Provided records Block Start

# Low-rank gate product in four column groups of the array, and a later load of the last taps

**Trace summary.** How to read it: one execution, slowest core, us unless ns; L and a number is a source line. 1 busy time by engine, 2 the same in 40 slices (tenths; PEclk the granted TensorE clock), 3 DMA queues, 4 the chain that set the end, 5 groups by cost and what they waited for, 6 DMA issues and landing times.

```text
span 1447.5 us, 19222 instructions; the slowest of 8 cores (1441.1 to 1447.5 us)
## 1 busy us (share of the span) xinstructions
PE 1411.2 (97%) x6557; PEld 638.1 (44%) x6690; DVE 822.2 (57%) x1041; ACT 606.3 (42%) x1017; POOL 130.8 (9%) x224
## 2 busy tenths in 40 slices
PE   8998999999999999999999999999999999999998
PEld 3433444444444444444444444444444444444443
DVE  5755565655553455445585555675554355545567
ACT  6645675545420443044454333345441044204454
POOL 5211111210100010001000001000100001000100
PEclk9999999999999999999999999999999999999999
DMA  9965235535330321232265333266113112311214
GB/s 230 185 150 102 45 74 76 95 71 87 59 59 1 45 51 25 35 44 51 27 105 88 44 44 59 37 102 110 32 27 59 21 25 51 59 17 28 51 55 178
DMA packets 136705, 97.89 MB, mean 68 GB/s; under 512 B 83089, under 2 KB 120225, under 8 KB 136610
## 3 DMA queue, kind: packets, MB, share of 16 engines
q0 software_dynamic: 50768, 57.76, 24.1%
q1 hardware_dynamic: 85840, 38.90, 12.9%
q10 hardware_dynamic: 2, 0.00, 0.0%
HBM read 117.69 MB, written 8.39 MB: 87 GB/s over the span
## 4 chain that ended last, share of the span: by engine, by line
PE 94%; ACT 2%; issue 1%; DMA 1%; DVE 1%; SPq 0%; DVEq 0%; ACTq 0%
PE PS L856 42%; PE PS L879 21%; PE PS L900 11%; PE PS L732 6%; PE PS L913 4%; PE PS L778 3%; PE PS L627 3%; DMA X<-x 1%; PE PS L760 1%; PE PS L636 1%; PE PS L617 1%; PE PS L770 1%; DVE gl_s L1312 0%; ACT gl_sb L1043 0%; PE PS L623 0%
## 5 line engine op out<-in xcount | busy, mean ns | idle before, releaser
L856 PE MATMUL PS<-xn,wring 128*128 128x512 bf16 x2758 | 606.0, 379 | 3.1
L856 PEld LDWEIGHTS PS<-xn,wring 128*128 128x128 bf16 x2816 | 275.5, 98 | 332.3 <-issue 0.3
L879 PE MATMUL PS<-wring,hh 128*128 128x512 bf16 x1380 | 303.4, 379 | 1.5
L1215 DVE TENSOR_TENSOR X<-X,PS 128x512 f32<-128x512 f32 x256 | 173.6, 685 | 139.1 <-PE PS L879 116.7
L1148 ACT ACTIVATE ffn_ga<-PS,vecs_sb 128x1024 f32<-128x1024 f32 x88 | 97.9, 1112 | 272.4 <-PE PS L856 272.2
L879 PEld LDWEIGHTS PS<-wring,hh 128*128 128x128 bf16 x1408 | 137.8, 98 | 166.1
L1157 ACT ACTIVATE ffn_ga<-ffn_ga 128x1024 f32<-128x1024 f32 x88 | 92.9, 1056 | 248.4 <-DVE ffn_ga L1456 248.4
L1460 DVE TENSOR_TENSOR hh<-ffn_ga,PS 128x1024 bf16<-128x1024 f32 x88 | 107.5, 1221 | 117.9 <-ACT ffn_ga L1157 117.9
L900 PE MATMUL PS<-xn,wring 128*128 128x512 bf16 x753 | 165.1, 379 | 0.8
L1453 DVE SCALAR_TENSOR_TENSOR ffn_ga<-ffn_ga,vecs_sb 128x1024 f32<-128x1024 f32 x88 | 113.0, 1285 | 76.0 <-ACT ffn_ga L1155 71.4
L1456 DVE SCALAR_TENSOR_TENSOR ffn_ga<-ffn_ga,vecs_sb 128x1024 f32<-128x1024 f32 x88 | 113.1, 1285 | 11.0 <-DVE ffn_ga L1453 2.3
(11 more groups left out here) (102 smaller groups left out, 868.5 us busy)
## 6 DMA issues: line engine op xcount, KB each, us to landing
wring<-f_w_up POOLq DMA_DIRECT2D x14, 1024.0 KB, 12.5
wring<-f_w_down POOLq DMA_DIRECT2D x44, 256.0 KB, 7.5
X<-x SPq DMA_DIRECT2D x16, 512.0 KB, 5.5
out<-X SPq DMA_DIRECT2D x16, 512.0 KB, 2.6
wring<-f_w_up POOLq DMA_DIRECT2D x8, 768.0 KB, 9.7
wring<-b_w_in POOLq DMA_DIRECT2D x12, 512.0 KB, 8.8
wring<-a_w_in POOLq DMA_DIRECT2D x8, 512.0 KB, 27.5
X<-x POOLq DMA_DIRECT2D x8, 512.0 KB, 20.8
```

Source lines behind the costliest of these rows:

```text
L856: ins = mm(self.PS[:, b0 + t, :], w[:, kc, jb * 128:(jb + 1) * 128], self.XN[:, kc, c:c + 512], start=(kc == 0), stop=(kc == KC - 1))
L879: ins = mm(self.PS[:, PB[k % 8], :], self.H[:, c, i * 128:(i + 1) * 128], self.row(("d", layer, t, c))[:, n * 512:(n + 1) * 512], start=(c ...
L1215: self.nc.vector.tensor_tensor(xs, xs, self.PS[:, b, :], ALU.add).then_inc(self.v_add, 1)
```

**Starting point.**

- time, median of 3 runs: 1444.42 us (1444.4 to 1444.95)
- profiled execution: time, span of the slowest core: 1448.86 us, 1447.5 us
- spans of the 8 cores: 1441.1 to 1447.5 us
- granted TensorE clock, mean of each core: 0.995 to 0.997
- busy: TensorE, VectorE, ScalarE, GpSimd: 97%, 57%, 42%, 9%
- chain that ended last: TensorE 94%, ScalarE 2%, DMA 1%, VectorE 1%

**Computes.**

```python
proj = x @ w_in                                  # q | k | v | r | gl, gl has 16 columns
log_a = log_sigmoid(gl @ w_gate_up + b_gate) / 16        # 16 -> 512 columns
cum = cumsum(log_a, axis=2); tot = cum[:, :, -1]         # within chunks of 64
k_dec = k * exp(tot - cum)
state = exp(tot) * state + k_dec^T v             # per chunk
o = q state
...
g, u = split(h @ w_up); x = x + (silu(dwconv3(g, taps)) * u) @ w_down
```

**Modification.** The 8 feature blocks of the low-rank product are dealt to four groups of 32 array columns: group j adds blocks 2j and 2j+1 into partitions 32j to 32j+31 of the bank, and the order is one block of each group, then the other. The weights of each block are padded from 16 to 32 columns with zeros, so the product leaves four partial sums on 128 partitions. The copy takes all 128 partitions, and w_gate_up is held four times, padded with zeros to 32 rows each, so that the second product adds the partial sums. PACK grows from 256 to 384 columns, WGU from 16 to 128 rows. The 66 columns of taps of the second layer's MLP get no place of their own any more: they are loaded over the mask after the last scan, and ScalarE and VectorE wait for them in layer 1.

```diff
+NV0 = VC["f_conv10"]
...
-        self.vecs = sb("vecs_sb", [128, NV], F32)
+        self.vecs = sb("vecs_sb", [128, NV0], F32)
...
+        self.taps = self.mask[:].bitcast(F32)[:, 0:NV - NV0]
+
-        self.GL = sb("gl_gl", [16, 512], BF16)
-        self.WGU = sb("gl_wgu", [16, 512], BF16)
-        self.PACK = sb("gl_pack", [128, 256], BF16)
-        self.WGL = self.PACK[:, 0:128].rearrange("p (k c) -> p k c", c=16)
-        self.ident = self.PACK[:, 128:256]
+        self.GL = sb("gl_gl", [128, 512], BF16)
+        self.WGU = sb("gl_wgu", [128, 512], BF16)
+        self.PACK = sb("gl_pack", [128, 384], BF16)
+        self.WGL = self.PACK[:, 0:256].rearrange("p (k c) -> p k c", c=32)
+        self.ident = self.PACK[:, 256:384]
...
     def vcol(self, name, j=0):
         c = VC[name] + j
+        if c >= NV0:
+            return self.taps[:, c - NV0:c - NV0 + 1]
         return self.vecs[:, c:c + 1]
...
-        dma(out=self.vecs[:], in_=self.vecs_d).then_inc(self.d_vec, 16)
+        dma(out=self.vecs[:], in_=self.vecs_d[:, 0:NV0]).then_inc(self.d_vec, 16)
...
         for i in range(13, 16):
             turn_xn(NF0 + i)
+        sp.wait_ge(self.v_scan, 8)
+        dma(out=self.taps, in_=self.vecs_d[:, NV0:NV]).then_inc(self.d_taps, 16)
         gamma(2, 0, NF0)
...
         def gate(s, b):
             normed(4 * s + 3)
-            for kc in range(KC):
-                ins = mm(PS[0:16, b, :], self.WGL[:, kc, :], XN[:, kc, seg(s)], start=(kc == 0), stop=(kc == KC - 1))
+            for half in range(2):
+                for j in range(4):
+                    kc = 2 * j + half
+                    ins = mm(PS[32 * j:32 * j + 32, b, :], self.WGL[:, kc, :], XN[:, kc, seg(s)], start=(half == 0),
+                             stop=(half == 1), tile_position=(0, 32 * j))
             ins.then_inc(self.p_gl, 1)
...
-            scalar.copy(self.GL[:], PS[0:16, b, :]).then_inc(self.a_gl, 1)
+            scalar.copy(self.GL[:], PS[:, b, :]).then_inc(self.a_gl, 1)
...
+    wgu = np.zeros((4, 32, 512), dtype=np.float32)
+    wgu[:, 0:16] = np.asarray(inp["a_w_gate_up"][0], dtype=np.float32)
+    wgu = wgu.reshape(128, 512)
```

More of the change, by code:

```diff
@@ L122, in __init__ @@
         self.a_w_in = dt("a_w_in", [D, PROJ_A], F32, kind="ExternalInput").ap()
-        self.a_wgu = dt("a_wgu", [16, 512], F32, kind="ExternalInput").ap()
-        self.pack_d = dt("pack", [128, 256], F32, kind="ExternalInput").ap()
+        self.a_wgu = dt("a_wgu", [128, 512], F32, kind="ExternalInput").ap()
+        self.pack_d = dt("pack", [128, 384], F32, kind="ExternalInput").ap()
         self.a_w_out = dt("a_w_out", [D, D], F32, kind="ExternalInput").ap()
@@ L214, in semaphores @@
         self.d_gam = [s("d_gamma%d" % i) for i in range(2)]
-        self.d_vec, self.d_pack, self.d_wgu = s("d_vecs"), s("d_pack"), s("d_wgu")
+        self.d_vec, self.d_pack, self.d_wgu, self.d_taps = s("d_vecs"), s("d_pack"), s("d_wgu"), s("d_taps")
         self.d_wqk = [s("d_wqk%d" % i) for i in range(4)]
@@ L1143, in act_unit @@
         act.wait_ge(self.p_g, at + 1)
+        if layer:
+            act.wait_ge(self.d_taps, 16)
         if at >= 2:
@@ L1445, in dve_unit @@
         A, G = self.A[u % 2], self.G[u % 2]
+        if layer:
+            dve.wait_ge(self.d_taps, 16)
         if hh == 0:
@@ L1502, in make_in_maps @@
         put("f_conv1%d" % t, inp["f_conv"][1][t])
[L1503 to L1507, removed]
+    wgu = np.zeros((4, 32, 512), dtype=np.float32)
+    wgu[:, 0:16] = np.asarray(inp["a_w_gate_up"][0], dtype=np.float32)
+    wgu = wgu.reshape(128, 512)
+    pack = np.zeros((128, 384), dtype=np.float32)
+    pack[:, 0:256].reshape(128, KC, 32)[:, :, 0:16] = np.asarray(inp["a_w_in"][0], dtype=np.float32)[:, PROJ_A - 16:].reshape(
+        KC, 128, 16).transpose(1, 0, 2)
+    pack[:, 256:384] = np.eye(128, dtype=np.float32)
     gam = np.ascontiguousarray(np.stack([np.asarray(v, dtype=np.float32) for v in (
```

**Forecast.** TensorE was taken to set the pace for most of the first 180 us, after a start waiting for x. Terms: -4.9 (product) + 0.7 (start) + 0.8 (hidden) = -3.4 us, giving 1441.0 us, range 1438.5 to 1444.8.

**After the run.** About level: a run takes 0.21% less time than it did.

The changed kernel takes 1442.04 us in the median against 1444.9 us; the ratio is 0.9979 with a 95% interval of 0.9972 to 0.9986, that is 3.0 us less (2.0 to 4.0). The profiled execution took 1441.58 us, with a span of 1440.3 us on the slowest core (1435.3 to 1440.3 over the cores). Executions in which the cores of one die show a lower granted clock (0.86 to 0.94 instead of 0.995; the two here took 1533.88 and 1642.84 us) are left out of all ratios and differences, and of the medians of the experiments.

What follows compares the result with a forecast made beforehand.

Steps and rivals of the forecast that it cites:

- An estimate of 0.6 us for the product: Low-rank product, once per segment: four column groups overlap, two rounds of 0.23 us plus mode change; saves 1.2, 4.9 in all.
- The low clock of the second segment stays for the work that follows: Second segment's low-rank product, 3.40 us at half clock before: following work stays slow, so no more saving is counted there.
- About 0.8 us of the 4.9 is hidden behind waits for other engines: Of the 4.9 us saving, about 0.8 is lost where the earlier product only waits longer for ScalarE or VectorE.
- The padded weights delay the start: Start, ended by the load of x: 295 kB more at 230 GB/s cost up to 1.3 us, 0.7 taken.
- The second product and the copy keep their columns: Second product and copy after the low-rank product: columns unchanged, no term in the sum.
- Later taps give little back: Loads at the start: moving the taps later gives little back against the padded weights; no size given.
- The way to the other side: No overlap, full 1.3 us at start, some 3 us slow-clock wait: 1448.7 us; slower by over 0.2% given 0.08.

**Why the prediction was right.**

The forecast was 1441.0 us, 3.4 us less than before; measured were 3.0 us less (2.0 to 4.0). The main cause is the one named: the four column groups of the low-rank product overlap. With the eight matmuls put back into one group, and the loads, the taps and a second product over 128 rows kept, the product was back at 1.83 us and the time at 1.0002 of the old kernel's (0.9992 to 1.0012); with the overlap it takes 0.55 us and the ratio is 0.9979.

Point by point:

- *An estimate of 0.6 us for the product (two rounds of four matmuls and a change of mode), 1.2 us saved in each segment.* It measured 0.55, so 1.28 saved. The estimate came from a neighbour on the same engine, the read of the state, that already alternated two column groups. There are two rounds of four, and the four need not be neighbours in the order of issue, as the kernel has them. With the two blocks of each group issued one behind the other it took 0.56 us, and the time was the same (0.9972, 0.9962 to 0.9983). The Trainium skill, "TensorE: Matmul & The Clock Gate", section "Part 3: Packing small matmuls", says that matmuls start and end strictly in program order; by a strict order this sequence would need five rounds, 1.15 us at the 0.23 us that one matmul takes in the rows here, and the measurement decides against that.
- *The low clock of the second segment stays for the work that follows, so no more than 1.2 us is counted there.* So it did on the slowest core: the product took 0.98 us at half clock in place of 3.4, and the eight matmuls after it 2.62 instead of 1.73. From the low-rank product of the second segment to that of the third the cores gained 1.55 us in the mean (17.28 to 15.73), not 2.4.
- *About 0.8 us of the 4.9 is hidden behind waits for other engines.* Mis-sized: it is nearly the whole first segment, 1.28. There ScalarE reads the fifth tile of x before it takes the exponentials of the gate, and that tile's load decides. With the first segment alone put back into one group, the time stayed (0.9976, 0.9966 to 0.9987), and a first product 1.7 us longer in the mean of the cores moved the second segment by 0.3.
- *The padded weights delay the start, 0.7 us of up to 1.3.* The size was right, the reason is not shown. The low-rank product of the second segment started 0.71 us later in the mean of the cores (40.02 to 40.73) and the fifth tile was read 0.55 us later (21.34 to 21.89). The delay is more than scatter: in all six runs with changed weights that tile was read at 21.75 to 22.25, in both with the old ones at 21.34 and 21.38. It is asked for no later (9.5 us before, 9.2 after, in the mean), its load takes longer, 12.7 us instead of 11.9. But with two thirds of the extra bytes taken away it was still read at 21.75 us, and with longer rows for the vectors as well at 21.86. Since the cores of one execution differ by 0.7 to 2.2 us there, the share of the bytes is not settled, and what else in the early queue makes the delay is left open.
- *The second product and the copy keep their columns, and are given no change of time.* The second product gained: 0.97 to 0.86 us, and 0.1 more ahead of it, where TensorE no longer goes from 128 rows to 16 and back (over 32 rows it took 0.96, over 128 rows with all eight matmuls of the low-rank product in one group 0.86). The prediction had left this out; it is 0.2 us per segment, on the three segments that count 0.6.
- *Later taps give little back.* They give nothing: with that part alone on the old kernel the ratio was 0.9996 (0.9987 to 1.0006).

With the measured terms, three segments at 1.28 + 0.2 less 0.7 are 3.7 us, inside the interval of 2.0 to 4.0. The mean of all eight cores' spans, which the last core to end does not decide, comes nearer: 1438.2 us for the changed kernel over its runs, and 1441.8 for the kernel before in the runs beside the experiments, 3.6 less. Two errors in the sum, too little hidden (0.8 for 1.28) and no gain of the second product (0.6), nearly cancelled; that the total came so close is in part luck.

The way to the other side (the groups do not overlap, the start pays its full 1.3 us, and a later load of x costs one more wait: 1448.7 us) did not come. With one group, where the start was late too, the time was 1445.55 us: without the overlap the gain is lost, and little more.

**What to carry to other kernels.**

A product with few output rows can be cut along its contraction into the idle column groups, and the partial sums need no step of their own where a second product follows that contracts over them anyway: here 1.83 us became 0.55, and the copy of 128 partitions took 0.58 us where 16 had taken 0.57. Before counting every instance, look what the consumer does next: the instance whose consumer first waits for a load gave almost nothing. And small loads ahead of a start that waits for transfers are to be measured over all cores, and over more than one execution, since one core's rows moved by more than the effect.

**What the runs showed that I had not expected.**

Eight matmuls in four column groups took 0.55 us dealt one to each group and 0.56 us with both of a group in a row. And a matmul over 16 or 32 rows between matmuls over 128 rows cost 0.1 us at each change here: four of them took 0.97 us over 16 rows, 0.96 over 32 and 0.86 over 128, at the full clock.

Provided records Block End

#### Problem to solve
Some lines contain the word "rearrange". Pull each one out of the listing.

#### Answer to this exercise
-        self.WGL = self.PACK[:, 0:128].rearrange("p (k c) -> p k c", c=16)
+        self.WGL = self.PACK[:, 0:256].rearrange("p (k c) -> p k c", c=32)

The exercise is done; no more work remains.